**Action item:** Among the entries below, find each line holding "space" and return it.

**Extracted records:**
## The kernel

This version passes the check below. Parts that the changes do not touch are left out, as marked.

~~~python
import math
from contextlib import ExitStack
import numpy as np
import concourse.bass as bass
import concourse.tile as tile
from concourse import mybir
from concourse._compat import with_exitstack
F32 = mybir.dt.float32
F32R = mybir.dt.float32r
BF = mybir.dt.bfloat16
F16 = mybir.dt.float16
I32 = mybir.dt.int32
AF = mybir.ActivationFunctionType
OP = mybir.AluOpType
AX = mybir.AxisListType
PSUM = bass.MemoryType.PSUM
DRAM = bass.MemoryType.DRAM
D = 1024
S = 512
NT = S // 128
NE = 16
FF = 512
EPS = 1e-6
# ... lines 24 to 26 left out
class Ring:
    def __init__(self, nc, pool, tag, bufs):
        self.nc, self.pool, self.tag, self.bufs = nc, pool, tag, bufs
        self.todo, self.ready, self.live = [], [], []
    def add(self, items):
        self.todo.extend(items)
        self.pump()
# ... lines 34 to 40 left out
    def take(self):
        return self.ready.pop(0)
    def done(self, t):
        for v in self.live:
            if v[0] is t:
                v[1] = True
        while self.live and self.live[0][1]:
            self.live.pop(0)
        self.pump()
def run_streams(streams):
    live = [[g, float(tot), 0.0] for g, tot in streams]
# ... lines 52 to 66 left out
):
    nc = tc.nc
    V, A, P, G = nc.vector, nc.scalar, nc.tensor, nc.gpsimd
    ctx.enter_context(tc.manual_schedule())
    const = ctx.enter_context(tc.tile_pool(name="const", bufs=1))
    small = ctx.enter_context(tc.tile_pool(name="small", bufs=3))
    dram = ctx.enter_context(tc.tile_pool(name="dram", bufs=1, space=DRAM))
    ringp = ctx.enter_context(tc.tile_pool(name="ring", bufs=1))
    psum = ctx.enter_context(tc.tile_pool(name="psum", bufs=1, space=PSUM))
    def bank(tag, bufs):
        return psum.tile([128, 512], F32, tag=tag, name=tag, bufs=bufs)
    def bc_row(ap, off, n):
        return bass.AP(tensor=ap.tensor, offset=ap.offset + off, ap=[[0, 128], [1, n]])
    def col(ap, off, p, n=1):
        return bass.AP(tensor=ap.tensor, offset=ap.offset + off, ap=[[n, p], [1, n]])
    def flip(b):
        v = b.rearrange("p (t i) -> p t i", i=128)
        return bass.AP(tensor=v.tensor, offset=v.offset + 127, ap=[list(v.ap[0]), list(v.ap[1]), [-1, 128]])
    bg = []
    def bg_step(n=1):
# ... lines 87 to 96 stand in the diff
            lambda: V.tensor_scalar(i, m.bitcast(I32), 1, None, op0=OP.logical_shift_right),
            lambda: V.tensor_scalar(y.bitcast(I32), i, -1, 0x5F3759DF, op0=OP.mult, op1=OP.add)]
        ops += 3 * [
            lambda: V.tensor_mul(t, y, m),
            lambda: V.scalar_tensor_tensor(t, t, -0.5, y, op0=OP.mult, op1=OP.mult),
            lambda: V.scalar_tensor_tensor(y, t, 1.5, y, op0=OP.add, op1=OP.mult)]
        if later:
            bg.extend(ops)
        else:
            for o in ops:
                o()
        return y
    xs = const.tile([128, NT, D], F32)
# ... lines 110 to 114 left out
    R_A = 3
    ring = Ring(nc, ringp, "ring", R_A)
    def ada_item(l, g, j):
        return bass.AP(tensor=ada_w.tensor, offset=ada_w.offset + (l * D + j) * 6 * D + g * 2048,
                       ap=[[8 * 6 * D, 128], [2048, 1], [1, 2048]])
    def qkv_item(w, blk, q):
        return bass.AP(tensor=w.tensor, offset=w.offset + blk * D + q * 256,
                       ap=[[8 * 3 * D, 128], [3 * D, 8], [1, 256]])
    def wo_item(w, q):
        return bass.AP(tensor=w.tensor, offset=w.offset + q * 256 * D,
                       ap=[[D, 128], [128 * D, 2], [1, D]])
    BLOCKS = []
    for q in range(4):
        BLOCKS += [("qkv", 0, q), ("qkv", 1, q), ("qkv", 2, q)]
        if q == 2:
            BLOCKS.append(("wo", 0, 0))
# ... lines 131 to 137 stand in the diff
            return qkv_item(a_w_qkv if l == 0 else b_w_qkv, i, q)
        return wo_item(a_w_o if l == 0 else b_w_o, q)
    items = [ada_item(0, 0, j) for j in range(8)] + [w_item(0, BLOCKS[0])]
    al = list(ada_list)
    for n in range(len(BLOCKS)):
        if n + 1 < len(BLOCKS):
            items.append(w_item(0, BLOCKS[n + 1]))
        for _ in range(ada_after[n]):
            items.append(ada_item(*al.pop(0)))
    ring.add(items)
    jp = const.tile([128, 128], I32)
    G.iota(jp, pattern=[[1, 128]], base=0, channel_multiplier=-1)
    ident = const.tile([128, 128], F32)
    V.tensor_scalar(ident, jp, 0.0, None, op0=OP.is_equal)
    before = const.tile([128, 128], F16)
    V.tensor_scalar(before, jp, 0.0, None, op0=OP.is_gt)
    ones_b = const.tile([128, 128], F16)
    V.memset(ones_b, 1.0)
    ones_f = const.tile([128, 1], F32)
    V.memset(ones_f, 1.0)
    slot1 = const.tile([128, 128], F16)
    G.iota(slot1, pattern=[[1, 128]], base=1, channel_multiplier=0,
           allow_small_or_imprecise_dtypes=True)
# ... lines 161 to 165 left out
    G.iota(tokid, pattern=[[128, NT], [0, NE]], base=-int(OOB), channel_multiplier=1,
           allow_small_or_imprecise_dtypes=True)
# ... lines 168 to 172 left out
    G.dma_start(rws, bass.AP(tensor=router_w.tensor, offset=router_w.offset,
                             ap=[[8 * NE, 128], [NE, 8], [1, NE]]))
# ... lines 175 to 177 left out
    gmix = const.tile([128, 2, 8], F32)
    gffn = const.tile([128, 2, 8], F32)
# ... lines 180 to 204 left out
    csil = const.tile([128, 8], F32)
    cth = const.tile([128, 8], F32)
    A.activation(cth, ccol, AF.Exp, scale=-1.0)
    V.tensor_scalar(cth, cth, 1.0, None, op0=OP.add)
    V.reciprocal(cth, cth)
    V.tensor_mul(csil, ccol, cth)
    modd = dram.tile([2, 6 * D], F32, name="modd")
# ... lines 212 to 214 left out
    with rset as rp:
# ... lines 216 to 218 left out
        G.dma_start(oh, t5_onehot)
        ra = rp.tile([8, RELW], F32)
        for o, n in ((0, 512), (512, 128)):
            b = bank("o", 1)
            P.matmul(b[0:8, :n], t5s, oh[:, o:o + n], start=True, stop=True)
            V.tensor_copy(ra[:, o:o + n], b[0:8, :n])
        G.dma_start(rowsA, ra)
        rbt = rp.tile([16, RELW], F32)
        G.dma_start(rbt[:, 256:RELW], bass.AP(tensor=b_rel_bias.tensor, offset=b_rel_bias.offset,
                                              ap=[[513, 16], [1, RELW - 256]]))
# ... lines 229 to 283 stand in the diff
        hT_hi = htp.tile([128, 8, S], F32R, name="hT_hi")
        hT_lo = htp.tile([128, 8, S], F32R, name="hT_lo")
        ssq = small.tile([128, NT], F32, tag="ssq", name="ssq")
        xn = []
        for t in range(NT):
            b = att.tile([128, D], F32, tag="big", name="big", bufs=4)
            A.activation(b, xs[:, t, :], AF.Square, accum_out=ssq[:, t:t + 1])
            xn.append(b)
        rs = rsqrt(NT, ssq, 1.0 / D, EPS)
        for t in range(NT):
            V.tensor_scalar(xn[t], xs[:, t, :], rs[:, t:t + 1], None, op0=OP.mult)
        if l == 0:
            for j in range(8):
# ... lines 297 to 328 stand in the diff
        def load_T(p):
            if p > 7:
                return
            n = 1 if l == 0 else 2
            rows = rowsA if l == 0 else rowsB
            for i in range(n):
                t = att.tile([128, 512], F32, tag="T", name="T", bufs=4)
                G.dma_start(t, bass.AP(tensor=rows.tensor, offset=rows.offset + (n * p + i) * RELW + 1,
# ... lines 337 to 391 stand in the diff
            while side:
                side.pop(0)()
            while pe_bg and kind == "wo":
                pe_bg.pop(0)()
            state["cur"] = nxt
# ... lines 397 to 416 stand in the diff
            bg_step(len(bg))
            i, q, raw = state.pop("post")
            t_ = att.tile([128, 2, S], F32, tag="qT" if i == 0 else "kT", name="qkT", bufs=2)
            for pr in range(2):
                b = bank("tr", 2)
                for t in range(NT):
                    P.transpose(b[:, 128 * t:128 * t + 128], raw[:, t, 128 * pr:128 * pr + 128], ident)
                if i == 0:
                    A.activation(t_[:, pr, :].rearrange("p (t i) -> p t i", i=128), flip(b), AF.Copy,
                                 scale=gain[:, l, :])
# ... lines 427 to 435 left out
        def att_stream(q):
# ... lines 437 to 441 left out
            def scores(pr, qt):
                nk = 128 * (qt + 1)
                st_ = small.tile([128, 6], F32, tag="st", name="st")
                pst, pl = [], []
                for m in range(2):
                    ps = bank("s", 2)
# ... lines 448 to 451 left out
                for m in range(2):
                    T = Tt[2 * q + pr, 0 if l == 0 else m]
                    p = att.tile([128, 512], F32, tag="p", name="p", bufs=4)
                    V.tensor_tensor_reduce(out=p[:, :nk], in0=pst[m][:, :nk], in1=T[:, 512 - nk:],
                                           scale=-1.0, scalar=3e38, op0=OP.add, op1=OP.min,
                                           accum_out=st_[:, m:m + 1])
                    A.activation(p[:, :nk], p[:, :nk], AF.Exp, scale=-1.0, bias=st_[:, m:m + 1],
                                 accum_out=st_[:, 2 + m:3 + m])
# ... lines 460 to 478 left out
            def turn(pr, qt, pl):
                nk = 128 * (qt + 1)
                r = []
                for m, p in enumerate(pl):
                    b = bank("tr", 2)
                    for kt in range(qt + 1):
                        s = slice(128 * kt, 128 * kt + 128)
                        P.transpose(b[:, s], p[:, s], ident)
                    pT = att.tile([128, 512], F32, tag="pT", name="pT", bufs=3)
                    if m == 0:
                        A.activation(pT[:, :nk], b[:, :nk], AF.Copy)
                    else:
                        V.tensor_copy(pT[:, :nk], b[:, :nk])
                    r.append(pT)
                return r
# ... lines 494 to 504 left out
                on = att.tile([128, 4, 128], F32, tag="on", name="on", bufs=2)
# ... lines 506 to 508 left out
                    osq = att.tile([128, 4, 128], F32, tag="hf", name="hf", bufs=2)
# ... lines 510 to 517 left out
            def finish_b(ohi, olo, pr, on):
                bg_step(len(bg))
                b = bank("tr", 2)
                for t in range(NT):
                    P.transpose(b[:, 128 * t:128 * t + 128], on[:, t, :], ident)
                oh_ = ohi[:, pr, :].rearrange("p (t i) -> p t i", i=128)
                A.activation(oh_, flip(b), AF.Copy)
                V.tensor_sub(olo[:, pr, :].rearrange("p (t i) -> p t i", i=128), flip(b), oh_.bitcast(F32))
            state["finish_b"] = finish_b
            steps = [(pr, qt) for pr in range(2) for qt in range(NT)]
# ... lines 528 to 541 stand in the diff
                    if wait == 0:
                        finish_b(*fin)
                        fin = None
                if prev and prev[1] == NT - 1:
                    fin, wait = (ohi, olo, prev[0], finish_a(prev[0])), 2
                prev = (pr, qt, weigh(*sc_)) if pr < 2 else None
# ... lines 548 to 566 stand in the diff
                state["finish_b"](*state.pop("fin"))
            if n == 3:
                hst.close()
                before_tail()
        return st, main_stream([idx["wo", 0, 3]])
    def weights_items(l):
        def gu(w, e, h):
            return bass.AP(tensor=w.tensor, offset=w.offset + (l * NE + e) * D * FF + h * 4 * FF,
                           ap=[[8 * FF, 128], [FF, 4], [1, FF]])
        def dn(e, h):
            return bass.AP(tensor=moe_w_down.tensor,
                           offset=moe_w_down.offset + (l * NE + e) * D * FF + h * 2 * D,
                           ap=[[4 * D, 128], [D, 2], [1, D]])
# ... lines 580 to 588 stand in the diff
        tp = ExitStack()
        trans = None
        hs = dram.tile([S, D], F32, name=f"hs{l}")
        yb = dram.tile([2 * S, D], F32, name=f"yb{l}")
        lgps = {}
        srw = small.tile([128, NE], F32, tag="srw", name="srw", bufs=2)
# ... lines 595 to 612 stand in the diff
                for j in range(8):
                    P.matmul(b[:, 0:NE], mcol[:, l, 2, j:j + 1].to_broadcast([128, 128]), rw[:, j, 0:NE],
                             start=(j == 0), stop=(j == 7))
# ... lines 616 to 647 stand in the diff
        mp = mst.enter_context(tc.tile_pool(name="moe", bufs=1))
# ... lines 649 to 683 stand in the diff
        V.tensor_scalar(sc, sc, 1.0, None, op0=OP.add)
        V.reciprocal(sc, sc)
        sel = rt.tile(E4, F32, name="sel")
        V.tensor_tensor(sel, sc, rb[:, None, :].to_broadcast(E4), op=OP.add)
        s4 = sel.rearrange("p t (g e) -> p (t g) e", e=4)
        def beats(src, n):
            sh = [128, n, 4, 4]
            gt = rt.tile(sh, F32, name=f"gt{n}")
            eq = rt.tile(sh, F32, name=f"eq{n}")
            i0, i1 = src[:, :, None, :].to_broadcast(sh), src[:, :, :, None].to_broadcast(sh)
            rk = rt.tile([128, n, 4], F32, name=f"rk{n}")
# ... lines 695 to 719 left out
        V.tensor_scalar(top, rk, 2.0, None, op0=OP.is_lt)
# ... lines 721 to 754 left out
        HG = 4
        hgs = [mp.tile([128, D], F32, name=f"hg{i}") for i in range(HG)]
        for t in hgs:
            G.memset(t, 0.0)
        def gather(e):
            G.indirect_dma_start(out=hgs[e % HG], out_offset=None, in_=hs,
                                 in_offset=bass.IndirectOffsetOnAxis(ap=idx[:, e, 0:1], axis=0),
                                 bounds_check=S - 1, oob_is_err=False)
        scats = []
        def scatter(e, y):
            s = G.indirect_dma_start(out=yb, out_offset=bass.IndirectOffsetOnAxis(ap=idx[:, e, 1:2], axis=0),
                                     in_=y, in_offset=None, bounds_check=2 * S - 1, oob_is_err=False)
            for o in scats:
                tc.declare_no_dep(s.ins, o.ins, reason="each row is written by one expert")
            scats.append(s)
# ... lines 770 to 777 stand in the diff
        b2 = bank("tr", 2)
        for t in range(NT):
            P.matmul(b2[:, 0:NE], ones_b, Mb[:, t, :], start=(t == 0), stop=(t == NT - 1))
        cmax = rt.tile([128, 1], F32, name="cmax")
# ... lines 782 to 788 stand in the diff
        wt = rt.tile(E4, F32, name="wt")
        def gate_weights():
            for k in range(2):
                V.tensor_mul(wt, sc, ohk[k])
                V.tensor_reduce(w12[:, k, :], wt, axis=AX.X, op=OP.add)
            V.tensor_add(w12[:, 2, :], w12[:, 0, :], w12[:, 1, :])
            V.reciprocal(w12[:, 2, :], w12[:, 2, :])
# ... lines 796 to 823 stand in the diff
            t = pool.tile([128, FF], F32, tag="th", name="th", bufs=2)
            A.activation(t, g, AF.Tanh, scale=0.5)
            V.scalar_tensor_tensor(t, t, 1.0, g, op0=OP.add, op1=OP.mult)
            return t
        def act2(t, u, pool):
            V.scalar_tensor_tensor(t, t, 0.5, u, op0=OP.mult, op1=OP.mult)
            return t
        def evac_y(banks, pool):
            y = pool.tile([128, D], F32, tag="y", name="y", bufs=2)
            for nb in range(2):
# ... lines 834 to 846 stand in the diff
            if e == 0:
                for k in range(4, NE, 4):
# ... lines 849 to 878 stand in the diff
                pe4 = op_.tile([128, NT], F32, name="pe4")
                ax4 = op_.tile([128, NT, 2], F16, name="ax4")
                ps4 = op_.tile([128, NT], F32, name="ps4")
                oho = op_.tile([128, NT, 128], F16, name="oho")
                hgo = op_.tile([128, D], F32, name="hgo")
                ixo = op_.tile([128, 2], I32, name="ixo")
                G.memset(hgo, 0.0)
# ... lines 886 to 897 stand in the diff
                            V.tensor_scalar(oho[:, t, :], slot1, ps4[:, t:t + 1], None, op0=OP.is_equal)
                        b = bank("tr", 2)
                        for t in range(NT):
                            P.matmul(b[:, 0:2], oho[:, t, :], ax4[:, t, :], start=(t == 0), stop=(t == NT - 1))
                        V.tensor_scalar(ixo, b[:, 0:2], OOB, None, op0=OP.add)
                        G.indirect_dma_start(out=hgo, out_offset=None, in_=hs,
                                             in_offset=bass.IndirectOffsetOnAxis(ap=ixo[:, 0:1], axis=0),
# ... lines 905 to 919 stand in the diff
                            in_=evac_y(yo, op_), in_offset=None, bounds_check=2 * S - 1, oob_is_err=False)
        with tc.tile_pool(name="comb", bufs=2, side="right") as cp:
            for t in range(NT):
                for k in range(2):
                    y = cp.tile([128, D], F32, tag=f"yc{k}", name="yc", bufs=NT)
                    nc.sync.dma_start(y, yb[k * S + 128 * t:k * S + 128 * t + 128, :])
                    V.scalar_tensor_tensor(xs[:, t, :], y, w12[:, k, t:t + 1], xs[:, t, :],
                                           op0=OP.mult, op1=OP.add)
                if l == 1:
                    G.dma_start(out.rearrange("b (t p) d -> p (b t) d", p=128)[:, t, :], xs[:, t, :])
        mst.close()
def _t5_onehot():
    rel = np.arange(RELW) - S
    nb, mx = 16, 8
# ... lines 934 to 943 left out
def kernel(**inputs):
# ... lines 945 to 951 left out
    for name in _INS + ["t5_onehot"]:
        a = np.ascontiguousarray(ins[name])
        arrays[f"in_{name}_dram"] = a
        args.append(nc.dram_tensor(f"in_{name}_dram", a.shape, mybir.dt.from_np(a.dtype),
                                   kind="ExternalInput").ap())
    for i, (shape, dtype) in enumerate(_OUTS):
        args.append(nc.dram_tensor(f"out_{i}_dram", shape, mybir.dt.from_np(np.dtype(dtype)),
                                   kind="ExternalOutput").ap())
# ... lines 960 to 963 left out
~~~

**Answer section:**
    dram = ctx.enter_context(tc.tile_pool(name="dram", bufs=1, space=DRAM))
    psum = ctx.enter_context(tc.tile_pool(name="psum", bufs=1, space=PSUM))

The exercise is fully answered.